Segment Open
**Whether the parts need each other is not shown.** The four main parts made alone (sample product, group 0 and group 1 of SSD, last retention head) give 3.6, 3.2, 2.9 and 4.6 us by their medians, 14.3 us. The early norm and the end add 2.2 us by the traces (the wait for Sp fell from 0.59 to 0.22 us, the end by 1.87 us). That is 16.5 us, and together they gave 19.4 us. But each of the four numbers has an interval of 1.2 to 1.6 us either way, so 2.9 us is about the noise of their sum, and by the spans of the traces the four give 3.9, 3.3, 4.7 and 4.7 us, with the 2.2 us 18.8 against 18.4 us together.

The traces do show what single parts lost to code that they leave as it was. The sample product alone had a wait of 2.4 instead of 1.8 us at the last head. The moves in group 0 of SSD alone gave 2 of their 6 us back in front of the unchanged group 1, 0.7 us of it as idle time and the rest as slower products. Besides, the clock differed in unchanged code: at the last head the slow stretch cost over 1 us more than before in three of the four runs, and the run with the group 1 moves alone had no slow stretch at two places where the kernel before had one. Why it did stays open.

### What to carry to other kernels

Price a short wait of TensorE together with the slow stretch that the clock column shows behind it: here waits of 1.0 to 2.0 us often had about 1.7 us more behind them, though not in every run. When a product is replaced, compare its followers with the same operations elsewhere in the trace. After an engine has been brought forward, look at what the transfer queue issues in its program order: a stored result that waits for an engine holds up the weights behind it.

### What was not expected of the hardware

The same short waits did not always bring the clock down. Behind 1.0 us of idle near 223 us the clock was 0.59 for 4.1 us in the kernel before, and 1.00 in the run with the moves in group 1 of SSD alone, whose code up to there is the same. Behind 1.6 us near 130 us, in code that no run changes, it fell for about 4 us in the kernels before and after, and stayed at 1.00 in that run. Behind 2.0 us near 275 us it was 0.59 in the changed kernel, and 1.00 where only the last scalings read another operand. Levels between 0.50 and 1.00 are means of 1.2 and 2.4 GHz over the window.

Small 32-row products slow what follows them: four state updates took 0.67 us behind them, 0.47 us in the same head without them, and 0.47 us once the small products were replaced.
Segment Closed
▸ **Problem**: Write all the entries again precisely as they were given.

▸ **Solution to this problem**:
**Whether the parts need each other is not shown.** The four main parts made alone (sample product, group 0 and group 1 of SSD, last retention head) give 3.6, 3.2, 2.9 and 4.6 us by their medians, 14.3 us. The early norm and the end add 2.2 us by the traces (the wait for Sp fell from 0.59 to 0.22 us, the end by 1.87 us). That is 16.5 us, and together they gave 19.4 us. But each of the four numbers has an interval of 1.2 to 1.6 us either way, so 2.9 us is about the noise of their sum, and by the spans of the traces the four give 3.9, 3.3, 4.7 and 4.7 us, with the 2.2 us 18.8 against 18.4 us together.

The traces do show what single parts lost to code that they leave as it was. The sample product alone had a wait of 2.4 instead of 1.8 us at the last head. The moves in group 0 of SSD alone gave 2 of their 6 us back in front of the unchanged group 1, 0.7 us of it as idle time and the rest as slower products. Besides, the clock differed in unchanged code: at the last head the slow stretch cost over 1 us more than before in three of the four runs, and the run with the group 1 moves alone had no slow stretch at two places where the kernel before had one. Why it did stays open.

### What to carry to other kernels

Price a short wait of TensorE together with the slow stretch that the clock column shows behind it: here waits of 1.0 to 2.0 us often had about 1.7 us more behind them, though not in every run. When a product is replaced, compare its followers with the same operations elsewhere in the trace. After an engine has been brought forward, look at what the transfer queue issues in its program order: a stored result that waits for an engine holds up the weights behind it.

### What was not expected of the hardware

The same short waits did not always bring the clock down. Behind 1.0 us of idle near 223 us the clock was 0.59 for 4.1 us in the kernel before, and 1.00 in the run with the moves in group 1 of SSD alone, whose code up to there is the same. Behind 1.6 us near 130 us, in code that no run changes, it fell for about 4 us in the kernels before and after, and stayed at 1.00 in that run. Behind 2.0 us near 275 us it was 0.59 in the changed kernel, and 1.00 where only the last scalings read another operand. Levels between 0.50 and 1.00 are means of 1.2 and 2.4 GHz over the window.

Small 32-row products slow what follows them: four state updates took 0.67 us behind them, 0.47 us in the same head without them, and 0.47 us once the small products were replaced.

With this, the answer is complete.